**Problem statement**
Each line must appear in the answer exactly as it does in the data.

**Supplied data**
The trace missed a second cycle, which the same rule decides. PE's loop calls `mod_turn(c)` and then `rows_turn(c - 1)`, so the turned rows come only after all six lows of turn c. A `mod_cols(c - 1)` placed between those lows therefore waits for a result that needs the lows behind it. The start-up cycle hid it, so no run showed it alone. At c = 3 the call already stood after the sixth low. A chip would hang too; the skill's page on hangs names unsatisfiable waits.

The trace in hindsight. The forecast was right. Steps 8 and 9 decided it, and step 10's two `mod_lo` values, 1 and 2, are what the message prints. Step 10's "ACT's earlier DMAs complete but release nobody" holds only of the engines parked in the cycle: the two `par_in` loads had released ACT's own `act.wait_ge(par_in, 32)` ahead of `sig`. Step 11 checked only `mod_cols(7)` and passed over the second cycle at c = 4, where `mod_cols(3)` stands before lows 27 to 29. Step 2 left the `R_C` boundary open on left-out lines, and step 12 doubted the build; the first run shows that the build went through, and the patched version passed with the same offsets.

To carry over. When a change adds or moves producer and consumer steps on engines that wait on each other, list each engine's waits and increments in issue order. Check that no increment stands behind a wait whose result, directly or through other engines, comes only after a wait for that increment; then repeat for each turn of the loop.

**Task answer**
The trace missed a second cycle, which the same rule decides. PE's loop calls `mod_turn(c)` and then `rows_turn(c - 1)`, so the turned rows come only after all six lows of turn c. A `mod_cols(c - 1)` placed between those lows therefore waits for a result that needs the lows behind it. The start-up cycle hid it, so no run showed it alone. At c = 3 the call already stood after the sixth low. A chip would hang too; the skill's page on hangs names unsatisfiable waits.

The trace in hindsight. The forecast was right. Steps 8 and 9 decided it, and step 10's two `mod_lo` values, 1 and 2, are what the message prints. Step 10's "ACT's earlier DMAs complete but release nobody" holds only of the engines parked in the cycle: the two `par_in` loads had released ACT's own `act.wait_ge(par_in, 32)` ahead of `sig`. Step 11 checked only `mod_cols(7)` and passed over the second cycle at c = 4, where `mod_cols(3)` stands before lows 27 to 29. Step 2 left the `R_C` boundary open on left-out lines, and step 12 doubted the build; the first run shows that the build went through, and the patched version passed with the same offsets.

To carry over. When a change adds or moves producer and consumer steps on engines that wait on each other, list each engine's waits and increments in issue order. Check that no increment stands behind a wait whose result, directly or through other engines, comes only after a wait for that increment; then repeat for each turn of the loop.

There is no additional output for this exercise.